#### [Directions for this task]
Search the data below, and report every line in which "member" occurs.

#### [Stored items]
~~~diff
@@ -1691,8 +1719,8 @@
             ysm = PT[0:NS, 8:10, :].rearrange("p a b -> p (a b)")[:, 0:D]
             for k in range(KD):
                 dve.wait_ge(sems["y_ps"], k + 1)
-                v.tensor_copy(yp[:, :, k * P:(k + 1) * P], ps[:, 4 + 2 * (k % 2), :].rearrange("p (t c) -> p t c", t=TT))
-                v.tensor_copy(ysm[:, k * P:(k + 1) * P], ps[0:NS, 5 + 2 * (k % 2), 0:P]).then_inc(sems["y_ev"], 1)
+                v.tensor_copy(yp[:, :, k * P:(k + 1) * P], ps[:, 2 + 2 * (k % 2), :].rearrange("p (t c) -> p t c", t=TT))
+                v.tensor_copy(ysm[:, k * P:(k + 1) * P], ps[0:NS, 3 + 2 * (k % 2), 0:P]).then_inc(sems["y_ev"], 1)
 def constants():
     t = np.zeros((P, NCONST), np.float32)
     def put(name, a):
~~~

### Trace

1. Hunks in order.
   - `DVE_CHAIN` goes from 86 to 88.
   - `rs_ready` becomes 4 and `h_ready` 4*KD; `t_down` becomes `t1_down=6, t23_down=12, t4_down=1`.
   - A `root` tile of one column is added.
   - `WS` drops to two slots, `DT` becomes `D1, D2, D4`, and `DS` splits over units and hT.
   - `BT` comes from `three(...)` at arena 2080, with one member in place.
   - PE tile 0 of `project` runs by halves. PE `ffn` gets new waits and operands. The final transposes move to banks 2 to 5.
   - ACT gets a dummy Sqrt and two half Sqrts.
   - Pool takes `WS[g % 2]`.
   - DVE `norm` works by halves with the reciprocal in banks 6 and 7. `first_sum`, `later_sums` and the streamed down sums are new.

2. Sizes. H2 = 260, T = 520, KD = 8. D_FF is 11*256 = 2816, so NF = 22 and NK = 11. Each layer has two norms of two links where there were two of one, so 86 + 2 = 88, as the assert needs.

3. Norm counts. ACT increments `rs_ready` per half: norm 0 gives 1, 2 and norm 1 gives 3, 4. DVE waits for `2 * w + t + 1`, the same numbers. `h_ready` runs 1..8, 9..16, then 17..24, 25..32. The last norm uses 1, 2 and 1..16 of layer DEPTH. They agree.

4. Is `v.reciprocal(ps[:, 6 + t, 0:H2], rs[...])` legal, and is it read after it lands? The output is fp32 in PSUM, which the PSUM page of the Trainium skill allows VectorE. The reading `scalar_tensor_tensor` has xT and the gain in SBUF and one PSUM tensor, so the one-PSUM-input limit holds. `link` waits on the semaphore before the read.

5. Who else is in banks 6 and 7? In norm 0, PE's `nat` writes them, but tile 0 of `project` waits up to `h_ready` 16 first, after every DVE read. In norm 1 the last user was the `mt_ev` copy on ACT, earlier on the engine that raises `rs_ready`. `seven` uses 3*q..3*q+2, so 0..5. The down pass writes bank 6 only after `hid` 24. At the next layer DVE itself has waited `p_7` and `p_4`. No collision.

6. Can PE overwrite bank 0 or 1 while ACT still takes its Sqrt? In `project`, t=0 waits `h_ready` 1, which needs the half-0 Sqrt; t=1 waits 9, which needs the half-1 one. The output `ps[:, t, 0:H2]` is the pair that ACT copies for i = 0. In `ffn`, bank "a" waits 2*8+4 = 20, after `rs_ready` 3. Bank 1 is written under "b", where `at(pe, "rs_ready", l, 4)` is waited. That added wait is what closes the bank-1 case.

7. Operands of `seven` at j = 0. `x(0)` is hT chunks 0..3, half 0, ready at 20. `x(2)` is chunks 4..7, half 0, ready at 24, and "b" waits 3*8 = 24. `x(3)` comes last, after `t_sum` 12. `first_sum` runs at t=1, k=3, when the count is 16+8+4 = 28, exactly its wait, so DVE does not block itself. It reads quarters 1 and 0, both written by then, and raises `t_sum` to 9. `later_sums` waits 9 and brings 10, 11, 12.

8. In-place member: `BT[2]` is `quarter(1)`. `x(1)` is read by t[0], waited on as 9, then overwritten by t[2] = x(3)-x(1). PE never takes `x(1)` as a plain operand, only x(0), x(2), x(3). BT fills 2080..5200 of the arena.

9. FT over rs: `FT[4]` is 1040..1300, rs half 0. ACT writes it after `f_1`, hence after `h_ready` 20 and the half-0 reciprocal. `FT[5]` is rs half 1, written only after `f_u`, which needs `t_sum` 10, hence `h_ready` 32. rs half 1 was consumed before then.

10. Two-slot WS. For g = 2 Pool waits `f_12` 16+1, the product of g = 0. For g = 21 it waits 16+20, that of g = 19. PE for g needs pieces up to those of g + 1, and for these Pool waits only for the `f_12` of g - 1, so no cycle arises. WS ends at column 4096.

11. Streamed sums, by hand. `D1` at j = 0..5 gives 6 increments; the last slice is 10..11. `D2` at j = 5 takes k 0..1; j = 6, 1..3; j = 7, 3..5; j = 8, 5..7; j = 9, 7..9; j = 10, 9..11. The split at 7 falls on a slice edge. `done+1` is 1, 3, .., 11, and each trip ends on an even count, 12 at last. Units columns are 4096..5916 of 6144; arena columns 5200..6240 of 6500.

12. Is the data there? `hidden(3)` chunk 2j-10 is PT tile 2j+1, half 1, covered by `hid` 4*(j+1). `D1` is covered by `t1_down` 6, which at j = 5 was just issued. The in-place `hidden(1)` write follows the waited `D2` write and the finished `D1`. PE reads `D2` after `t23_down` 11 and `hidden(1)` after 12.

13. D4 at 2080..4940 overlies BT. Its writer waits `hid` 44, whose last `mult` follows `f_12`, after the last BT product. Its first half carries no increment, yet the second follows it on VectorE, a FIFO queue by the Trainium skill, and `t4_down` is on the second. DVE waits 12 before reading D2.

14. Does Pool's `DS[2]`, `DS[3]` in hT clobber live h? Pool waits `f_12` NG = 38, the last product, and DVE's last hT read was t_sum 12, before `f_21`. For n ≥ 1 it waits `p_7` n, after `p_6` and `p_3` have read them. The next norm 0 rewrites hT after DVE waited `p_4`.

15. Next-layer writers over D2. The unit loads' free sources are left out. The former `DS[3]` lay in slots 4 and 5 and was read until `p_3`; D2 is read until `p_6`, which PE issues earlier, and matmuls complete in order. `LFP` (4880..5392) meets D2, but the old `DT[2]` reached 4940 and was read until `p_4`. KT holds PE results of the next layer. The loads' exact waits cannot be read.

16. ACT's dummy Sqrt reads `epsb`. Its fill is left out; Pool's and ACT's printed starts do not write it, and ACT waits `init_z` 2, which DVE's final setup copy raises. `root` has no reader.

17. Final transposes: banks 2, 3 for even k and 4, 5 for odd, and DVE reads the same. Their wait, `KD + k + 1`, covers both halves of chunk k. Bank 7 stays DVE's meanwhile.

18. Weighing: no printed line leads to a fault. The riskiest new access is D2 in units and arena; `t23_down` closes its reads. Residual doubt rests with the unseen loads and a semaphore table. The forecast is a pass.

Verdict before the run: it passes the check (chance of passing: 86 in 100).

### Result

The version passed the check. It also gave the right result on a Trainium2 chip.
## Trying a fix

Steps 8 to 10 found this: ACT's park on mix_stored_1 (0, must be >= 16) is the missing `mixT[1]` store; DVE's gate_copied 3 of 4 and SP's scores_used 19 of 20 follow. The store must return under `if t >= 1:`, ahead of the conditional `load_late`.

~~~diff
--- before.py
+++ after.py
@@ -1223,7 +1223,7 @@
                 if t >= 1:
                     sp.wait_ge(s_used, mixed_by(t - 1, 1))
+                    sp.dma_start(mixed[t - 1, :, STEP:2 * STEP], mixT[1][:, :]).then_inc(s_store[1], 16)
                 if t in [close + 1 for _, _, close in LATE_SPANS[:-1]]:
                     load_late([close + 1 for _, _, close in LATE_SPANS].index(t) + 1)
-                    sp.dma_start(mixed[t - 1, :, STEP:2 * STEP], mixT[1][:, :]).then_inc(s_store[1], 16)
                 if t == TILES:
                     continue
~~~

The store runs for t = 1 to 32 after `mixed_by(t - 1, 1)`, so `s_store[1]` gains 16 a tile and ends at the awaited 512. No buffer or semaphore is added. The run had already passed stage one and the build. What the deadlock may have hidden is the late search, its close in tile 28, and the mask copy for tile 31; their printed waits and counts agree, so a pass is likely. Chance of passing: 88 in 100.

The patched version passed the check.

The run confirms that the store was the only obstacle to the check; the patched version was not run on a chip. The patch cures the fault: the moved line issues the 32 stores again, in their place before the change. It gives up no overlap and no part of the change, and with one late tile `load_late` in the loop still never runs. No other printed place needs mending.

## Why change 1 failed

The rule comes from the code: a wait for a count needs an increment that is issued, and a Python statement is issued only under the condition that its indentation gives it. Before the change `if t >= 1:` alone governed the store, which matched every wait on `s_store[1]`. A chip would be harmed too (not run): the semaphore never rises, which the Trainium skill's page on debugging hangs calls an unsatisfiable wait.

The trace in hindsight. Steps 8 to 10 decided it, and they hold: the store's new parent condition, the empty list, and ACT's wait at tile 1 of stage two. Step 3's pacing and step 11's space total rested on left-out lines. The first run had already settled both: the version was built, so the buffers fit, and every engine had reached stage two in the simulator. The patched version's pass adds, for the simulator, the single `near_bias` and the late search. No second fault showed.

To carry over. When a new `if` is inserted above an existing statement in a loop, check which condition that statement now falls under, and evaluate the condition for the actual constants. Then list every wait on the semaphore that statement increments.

#### [Task result]
   - `BT` comes from `three(...)` at arena 2080, with one member in place.
8. In-place member: `BT[2]` is `quarter(1)`. `x(1)` is read by t[0], waited on as 9, then overwritten by t[2] = x(3)-x(1). PE never takes `x(1)` as a plain operand, only x(0), x(2), x(3). BT fills 2080..5200 of the arena.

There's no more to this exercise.